Information shown:
+ + + + + + +

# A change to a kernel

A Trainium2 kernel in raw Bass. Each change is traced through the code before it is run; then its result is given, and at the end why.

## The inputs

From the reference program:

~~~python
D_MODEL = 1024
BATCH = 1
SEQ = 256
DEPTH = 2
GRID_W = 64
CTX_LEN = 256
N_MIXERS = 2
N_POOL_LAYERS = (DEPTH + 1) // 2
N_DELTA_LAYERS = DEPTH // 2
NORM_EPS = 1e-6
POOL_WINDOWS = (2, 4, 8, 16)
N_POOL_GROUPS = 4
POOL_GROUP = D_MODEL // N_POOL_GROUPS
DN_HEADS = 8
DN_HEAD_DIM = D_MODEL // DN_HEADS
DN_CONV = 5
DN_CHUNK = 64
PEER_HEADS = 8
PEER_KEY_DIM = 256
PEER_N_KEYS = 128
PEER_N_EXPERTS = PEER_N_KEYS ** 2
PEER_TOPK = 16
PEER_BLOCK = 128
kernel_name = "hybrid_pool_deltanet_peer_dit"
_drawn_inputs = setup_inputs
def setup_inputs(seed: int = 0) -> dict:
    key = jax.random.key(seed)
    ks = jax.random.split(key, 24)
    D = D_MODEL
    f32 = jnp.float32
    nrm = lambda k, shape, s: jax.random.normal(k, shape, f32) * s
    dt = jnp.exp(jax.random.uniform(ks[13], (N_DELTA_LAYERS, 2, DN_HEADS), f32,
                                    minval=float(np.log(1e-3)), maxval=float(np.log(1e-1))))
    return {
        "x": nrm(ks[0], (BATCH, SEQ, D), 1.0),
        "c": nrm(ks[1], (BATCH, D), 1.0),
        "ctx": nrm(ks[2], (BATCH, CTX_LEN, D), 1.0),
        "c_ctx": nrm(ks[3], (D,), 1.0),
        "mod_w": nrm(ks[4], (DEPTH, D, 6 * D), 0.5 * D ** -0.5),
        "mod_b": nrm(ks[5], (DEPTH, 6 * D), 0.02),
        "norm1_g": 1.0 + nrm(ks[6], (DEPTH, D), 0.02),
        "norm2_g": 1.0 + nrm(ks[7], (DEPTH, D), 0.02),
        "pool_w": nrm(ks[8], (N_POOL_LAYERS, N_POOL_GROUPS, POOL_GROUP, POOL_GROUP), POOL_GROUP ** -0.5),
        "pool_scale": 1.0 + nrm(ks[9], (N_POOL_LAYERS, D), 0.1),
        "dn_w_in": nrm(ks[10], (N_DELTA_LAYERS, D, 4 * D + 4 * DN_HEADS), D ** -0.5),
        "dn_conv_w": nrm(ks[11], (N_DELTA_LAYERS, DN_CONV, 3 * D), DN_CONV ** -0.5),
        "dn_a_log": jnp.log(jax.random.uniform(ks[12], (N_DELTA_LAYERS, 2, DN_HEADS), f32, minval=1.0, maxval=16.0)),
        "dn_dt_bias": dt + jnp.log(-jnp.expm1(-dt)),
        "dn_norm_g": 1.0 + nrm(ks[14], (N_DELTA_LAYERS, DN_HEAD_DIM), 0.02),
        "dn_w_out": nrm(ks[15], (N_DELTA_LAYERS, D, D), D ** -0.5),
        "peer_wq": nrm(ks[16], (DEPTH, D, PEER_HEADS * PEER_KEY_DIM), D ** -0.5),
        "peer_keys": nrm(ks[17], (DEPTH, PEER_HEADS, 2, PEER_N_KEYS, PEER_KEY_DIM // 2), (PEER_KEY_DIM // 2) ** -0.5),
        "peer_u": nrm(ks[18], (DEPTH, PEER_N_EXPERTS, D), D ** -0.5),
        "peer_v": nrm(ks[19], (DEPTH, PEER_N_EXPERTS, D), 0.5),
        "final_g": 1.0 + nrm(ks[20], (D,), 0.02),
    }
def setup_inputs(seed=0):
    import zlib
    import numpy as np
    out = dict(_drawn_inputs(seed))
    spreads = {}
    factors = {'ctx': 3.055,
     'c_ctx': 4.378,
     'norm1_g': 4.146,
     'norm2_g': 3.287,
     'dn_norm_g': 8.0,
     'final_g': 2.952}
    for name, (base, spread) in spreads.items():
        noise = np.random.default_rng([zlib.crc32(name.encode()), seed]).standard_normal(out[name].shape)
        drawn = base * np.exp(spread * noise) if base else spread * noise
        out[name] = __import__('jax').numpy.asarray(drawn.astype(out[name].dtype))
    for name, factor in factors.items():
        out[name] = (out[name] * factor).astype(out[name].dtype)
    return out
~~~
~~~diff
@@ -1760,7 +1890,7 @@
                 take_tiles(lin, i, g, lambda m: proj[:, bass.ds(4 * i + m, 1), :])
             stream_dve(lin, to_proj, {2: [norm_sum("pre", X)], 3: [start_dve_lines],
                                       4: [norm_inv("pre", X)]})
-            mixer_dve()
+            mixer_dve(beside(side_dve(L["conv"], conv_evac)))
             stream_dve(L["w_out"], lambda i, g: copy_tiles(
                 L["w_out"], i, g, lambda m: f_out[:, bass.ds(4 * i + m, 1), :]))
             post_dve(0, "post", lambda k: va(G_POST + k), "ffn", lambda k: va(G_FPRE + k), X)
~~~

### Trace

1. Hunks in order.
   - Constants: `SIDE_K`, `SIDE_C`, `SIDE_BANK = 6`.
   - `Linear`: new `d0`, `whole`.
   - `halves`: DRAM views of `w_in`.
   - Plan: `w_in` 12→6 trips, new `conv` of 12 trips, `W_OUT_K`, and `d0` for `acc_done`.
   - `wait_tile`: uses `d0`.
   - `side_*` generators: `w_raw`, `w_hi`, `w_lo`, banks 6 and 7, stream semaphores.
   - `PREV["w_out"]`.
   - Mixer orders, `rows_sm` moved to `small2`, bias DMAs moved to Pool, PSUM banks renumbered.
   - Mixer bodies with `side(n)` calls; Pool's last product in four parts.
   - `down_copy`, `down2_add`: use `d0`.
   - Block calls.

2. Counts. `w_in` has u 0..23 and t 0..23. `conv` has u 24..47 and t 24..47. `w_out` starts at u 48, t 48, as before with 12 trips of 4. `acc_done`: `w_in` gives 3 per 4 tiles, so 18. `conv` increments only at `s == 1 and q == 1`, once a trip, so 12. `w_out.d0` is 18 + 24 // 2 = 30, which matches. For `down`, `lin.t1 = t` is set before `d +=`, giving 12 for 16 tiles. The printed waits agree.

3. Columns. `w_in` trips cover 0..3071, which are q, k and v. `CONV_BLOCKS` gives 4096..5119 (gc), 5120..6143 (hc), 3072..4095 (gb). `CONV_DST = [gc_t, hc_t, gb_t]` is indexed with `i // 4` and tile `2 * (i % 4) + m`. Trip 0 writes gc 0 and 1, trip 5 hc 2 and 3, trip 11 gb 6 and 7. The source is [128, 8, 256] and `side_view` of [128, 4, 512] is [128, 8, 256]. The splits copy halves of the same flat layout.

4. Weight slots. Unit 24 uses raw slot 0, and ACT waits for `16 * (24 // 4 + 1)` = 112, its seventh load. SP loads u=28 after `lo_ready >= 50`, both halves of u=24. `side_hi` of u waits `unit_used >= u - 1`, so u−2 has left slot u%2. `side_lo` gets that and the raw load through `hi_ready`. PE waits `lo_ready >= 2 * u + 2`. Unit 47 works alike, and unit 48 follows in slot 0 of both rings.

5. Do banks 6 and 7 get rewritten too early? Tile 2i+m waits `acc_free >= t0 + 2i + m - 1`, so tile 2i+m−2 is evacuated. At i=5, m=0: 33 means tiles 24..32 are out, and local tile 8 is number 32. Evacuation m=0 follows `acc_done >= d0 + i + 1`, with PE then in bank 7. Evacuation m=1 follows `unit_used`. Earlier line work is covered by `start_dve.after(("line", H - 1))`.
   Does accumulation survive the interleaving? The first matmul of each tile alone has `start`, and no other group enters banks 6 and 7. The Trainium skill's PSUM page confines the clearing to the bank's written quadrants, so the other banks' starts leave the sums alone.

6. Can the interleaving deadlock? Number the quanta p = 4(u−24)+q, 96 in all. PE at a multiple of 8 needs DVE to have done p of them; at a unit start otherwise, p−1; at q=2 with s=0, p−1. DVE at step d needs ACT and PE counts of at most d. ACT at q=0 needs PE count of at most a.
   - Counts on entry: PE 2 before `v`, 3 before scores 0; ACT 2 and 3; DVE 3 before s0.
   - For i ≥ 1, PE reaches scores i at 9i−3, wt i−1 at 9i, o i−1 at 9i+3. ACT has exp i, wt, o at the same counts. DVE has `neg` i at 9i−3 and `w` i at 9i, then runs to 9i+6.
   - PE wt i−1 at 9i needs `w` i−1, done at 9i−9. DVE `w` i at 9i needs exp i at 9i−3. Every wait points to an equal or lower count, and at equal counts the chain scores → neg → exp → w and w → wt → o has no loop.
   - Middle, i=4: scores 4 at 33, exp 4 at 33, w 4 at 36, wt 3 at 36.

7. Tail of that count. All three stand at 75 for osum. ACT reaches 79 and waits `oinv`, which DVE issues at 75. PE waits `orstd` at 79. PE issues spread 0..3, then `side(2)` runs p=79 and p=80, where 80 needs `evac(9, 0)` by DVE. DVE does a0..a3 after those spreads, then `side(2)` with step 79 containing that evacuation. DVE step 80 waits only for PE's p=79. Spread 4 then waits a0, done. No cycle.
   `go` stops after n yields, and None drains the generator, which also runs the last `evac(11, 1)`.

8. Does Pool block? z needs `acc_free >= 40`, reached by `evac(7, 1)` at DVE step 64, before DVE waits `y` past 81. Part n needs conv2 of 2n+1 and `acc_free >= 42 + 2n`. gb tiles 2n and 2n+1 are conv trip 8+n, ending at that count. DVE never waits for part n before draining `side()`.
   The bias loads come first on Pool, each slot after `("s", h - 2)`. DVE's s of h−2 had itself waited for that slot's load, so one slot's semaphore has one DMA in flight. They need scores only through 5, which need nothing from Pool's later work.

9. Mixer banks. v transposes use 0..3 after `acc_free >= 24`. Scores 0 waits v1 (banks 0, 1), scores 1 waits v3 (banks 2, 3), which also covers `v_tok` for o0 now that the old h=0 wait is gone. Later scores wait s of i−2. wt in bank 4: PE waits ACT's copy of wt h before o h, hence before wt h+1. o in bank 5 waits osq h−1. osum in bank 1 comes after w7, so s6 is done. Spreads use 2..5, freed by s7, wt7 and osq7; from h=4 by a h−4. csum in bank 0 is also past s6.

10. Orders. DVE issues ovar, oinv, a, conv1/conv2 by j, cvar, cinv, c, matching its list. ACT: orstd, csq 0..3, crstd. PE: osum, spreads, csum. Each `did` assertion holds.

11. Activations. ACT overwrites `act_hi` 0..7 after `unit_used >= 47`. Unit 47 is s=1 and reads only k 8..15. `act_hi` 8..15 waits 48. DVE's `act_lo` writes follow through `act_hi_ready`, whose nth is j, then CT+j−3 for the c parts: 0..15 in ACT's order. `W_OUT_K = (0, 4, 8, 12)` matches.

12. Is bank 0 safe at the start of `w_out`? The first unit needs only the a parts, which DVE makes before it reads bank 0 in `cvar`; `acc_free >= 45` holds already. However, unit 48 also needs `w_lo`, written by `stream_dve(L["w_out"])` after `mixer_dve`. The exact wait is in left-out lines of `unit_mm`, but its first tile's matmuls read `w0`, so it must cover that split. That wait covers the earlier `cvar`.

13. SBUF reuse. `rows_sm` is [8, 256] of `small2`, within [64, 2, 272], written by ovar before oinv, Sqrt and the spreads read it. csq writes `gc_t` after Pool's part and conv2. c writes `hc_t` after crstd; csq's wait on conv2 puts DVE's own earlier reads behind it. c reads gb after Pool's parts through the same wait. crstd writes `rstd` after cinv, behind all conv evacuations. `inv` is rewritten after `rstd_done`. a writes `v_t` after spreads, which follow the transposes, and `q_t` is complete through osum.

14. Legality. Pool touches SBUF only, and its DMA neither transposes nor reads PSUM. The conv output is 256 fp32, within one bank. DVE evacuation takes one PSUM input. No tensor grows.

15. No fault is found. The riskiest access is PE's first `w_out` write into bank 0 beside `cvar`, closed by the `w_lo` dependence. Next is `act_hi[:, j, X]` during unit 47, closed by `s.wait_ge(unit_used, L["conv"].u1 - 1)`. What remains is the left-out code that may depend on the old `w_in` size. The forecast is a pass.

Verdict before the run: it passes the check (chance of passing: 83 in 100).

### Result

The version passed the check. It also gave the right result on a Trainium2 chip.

+ + + + + + +

Exercise: Only lines with the word "issues" belong in the answer; copy each of them from the material above.

Reply:
7. Tail of that count. All three stand at 75 for osum. ACT reaches 79 and waits `oinv`, which DVE issues at 75. PE waits `orstd` at 79. PE issues spread 0..3, then `side(2)` runs p=79 and p=80, where 80 needs `evac(9, 0)` by DVE. DVE does a0..a3 after those spreads, then `side(2)` with step 79 containing that evacuation. DVE step 80 waits only for PE's p=79. Spread 4 then waits a0, done. No cycle.
10. Orders. DVE issues ovar, oinv, a, conv1/conv2 by j, cvar, cinv, c, matching its list. ACT: orstd, csq 0..3, crstd. PE: osum, spreads, csum. Each `did` assertion holds.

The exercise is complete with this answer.